=== What to work on ===
For each line below that holds the word "read", make a copy.

Records contained in a dataset

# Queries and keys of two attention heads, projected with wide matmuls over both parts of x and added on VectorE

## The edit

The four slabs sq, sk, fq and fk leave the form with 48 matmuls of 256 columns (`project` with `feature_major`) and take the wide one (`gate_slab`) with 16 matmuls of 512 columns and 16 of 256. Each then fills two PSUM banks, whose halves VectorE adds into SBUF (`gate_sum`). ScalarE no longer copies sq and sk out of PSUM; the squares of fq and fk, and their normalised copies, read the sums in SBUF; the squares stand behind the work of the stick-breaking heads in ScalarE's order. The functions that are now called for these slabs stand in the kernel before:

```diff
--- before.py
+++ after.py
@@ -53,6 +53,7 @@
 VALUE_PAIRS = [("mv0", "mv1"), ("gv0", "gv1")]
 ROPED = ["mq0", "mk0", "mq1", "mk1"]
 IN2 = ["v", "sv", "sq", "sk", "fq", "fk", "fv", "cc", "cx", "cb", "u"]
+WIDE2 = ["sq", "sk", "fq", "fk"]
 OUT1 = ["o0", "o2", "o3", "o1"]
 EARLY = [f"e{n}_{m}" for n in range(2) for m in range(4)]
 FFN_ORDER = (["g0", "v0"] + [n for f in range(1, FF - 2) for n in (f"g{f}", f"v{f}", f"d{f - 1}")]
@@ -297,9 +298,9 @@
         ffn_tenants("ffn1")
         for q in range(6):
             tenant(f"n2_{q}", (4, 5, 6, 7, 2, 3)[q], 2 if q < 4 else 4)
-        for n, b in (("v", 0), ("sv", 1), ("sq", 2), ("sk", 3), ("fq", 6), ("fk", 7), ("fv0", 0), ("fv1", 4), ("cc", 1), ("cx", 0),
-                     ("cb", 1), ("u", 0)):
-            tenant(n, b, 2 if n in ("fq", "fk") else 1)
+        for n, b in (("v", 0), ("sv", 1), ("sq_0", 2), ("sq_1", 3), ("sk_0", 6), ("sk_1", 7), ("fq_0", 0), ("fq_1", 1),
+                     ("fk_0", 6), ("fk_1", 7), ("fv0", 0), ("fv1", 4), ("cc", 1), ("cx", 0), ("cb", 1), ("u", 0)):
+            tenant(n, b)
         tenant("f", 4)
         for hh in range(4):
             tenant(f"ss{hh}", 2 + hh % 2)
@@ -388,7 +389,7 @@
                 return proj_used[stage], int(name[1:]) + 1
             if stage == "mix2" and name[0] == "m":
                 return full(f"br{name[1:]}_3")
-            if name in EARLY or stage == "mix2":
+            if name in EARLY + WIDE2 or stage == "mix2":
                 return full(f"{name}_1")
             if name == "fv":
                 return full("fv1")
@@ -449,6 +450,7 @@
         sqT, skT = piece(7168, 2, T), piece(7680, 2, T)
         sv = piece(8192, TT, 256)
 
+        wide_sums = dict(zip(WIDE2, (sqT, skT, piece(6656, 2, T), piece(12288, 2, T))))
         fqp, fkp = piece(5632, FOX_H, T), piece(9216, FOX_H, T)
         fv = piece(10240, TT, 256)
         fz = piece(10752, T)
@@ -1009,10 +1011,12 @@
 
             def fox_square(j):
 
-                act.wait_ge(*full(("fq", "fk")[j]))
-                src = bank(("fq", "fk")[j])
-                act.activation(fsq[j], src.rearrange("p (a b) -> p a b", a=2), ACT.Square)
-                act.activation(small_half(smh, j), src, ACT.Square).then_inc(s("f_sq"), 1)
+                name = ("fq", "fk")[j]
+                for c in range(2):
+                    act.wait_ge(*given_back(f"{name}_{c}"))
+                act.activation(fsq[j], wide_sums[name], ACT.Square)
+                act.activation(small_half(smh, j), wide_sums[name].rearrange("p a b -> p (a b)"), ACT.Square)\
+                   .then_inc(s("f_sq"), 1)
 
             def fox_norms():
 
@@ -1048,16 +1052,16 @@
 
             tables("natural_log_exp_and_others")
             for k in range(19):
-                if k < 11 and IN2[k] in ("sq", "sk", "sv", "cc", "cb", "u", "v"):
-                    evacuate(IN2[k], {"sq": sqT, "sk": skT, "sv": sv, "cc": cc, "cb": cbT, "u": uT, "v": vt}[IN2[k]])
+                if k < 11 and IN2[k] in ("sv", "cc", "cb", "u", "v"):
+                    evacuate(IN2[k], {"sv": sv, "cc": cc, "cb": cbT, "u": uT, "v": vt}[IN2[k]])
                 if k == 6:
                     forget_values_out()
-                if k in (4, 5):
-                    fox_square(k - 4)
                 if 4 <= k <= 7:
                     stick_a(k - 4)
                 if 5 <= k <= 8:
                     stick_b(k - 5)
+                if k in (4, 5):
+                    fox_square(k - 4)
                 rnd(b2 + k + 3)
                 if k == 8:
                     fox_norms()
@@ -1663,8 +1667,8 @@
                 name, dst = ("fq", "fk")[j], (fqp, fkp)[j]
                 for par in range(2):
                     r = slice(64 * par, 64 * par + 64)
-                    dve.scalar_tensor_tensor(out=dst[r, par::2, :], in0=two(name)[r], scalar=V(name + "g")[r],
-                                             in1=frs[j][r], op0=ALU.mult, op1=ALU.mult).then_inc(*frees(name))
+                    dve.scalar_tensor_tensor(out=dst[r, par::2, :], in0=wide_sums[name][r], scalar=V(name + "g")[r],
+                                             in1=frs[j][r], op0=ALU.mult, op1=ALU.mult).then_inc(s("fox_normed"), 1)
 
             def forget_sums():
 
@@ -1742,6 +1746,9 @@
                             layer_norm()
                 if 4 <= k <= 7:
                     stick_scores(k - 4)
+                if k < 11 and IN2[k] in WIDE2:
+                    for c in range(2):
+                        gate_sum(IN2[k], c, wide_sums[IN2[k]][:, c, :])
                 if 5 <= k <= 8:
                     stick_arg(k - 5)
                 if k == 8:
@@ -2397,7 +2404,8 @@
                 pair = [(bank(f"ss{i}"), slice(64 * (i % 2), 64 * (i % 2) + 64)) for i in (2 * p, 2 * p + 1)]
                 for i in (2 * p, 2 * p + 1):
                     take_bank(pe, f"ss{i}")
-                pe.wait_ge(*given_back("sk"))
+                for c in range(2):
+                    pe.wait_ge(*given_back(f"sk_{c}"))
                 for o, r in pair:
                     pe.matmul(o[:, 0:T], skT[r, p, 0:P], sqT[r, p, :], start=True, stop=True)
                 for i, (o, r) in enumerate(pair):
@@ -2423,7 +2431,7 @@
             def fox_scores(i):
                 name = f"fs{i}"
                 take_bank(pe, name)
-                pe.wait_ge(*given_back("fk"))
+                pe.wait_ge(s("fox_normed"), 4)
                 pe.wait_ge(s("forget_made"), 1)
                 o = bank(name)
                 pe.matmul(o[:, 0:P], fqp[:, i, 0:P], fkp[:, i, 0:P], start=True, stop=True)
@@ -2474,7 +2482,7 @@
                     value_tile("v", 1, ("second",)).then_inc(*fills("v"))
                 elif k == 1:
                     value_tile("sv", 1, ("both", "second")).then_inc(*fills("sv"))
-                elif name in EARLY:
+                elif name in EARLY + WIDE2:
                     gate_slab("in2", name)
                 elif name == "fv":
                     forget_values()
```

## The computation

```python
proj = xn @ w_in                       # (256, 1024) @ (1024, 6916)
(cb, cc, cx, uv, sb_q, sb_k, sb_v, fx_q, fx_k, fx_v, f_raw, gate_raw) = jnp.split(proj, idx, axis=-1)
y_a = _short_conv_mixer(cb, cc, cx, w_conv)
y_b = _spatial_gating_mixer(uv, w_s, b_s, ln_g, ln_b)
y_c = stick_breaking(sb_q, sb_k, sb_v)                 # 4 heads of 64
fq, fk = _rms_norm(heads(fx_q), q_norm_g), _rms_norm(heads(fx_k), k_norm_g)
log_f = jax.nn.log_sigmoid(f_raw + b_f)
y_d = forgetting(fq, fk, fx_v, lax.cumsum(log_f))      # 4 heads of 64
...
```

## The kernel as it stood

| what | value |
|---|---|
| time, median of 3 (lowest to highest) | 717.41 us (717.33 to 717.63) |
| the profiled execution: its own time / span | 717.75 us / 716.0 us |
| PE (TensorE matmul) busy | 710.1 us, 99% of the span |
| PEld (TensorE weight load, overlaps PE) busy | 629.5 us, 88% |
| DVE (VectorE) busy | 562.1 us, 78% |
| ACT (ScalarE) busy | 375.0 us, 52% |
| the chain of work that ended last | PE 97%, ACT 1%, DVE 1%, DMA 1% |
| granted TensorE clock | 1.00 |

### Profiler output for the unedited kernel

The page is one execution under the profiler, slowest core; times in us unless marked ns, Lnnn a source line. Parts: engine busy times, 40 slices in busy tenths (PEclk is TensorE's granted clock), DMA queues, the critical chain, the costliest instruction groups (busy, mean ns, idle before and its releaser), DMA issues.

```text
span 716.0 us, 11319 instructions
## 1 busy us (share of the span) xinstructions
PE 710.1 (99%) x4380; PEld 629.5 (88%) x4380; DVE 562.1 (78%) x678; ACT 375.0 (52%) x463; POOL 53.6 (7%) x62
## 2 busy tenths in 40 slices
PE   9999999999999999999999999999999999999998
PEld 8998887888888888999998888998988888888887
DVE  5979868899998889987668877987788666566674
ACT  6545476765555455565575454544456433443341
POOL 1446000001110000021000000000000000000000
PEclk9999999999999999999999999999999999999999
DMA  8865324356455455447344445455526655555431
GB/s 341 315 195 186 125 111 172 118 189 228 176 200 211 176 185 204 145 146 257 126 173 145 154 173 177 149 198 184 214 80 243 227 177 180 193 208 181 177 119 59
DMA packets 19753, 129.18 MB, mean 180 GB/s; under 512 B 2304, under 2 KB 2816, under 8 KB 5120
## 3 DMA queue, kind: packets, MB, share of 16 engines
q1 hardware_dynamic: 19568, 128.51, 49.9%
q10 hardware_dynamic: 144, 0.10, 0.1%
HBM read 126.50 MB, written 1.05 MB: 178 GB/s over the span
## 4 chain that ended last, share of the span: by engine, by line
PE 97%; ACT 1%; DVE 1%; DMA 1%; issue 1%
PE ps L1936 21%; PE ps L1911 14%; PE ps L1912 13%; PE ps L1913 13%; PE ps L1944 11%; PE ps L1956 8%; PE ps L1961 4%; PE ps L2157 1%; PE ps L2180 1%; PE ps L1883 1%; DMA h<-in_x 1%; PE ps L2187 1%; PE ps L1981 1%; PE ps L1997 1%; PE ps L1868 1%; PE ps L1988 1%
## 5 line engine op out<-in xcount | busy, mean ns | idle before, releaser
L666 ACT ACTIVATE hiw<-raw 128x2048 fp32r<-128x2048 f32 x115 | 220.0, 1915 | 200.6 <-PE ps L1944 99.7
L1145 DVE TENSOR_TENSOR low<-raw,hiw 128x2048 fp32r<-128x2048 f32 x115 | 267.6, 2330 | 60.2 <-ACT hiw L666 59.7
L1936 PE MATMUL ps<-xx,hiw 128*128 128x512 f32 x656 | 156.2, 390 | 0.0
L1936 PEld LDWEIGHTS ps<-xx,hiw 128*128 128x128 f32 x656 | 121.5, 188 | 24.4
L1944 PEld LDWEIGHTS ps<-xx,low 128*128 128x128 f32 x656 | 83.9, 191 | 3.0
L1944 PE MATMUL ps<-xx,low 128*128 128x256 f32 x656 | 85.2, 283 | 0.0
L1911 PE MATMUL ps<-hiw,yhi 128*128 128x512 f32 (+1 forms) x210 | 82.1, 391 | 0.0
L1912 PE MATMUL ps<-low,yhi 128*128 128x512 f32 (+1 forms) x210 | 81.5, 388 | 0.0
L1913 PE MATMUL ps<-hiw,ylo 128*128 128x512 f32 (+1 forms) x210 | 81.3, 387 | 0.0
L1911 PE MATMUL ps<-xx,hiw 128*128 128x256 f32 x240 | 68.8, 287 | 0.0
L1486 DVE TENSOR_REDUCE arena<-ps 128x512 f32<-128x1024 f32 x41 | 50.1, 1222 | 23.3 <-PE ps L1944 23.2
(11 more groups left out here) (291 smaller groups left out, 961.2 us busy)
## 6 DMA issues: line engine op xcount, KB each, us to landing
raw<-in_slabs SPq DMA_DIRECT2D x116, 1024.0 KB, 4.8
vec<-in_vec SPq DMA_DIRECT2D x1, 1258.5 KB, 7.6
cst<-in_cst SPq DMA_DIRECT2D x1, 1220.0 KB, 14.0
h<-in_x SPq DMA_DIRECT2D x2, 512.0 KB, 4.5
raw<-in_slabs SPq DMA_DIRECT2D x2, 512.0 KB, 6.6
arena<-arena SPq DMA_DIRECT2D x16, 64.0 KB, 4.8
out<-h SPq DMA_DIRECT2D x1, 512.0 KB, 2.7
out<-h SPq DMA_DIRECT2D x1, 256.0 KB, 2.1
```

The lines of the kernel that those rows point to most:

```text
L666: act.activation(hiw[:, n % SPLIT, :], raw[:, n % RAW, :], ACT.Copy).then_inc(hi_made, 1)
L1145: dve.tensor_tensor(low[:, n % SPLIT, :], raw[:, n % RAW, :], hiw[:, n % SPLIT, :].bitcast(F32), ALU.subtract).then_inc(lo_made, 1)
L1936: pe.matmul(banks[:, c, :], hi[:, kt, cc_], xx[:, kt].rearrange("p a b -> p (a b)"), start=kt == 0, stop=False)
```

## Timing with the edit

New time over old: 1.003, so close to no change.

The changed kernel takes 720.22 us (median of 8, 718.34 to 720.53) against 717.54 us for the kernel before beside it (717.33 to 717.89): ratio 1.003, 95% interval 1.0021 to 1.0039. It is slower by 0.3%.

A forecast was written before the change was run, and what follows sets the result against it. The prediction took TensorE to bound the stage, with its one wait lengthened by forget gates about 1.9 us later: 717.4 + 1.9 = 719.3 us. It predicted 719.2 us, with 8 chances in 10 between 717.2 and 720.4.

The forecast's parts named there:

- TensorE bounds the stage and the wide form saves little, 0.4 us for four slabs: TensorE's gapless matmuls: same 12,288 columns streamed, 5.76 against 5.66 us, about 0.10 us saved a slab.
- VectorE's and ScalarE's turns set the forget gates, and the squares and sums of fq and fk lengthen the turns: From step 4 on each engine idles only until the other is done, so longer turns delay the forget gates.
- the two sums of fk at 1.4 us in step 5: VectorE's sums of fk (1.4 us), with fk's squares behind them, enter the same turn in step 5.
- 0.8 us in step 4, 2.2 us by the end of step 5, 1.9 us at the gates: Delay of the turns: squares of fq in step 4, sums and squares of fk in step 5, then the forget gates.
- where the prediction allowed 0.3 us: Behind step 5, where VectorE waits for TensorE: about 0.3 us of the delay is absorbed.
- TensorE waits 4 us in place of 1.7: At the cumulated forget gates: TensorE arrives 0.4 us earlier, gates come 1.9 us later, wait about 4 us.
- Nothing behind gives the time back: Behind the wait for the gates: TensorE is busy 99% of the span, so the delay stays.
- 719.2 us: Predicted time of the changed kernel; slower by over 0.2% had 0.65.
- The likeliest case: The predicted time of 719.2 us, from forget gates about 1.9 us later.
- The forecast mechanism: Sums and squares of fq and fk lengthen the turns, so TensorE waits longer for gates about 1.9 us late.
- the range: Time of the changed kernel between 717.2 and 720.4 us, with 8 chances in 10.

=== Problem solution ===
The four slabs sq, sk, fq and fk leave the form with 48 matmuls of 256 columns (`project` with `feature_major`) and take the wide one (`gate_slab`) with 16 matmuls of 512 columns and 16 of 256. Each then fills two PSUM banks, whose halves VectorE adds into SBUF (`gate_sum`). ScalarE no longer copies sq and sk out of PSUM; the squares of fq and fk, and their normalised copies, read the sums in SBUF; the squares stand behind the work of the stick-breaking heads in ScalarE's order. The functions that are now called for these slabs stand in the kernel before:
HBM read 126.50 MB, written 1.05 MB: 178 GB/s over the span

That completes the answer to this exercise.